## Task details
Count the lines below that contain the word "return", and state only that number.

## Dataset content

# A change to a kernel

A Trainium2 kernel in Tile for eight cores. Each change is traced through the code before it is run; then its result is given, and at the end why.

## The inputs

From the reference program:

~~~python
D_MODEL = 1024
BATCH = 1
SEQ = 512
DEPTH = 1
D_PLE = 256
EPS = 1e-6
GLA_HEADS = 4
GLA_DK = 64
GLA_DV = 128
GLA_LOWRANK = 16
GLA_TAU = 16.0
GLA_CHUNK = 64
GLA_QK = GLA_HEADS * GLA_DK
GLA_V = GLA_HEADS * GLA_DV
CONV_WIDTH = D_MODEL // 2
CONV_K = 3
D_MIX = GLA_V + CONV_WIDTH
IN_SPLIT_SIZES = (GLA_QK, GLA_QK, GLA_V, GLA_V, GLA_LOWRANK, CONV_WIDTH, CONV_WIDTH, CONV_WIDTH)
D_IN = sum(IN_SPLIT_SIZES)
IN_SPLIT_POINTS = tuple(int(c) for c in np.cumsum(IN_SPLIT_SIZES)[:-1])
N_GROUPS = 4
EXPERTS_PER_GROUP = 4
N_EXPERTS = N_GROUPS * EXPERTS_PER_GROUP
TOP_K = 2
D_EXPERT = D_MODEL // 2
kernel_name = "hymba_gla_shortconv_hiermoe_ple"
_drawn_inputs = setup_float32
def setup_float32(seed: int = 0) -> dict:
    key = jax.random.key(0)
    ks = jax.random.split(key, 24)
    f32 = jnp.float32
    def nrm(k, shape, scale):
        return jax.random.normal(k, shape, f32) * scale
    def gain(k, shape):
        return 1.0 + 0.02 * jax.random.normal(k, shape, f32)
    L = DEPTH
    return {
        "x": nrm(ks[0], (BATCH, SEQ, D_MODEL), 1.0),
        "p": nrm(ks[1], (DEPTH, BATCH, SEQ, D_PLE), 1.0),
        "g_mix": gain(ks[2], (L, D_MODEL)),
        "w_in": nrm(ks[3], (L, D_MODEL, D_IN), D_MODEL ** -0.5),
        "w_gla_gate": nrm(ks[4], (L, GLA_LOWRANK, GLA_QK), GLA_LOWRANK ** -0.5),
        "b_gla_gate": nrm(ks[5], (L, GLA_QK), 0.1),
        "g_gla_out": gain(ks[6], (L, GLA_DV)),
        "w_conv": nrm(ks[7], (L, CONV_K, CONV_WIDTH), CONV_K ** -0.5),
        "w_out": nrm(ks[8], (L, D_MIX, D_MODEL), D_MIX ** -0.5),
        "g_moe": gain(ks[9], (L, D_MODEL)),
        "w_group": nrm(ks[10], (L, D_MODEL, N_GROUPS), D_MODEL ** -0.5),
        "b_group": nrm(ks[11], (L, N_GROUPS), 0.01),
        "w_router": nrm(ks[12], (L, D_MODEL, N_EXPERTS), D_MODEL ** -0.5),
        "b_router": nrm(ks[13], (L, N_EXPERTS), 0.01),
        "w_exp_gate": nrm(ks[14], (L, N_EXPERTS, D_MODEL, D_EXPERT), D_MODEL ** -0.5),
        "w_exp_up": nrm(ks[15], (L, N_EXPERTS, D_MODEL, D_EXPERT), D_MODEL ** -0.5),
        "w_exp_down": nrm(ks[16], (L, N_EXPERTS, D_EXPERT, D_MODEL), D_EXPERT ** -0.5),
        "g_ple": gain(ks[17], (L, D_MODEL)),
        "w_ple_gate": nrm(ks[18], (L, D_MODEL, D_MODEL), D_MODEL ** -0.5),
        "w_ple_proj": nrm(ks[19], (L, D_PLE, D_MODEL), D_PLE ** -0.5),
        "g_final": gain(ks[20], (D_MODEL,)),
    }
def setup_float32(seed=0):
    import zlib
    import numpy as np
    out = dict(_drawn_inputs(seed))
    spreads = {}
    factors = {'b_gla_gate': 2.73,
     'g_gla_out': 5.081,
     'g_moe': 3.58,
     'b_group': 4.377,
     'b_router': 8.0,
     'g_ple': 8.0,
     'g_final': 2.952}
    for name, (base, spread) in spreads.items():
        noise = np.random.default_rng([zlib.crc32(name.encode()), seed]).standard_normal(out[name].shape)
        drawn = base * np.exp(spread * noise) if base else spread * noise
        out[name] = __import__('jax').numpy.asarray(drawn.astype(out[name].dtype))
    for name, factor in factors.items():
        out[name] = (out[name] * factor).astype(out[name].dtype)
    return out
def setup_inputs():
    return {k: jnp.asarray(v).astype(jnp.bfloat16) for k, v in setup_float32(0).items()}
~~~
...
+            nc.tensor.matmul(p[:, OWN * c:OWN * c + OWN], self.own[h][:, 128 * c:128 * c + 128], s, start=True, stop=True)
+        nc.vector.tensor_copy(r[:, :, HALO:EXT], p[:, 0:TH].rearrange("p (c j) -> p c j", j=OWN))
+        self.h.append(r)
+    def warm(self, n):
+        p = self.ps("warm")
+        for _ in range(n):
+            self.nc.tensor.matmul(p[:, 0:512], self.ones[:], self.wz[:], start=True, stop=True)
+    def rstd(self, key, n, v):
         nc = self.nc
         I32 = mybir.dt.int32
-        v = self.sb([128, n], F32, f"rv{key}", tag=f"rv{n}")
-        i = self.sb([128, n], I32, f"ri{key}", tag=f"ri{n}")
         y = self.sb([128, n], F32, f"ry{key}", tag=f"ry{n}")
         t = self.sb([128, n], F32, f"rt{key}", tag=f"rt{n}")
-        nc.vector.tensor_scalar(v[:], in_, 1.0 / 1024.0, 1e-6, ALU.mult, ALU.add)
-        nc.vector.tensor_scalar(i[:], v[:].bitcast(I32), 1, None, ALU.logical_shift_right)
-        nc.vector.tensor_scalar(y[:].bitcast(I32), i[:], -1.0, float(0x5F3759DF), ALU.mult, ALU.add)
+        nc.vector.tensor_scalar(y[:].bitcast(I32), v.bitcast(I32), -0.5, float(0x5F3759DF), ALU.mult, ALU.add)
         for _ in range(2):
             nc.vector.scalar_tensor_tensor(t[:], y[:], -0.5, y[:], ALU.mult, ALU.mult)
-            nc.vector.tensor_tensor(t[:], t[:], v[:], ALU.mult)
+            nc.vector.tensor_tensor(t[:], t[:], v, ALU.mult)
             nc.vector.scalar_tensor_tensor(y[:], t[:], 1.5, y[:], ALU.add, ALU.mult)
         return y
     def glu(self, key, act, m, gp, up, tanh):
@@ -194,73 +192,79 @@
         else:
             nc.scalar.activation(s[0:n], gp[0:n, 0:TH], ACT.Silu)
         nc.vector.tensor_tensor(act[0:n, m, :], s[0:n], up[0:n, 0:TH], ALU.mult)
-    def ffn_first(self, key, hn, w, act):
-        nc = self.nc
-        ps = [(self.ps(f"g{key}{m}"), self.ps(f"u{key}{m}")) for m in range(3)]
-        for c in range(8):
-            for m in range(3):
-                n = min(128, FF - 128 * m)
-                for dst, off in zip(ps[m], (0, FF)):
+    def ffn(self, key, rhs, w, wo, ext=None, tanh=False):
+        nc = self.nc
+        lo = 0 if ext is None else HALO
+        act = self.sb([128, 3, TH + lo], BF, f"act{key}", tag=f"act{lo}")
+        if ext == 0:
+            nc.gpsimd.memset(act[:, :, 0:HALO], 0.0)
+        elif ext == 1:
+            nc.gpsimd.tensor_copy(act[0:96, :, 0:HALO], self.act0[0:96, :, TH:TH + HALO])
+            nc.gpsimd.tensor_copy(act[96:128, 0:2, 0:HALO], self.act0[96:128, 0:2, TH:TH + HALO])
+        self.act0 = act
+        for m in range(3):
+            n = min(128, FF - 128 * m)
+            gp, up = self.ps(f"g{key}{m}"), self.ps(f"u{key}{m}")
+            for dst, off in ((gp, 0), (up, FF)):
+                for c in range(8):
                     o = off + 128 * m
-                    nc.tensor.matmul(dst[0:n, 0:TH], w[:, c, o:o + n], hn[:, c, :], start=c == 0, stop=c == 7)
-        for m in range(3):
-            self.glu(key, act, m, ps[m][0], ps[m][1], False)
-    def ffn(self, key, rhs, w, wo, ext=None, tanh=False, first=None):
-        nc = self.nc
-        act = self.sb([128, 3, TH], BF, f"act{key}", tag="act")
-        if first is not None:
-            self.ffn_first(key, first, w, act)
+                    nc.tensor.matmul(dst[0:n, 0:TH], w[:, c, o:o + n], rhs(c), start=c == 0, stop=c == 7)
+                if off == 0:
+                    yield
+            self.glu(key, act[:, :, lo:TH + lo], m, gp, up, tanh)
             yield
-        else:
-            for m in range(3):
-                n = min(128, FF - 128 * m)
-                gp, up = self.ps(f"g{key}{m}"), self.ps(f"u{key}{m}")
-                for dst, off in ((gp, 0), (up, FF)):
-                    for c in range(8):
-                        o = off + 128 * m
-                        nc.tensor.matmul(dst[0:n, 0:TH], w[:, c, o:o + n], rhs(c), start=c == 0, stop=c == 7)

## Completed task
6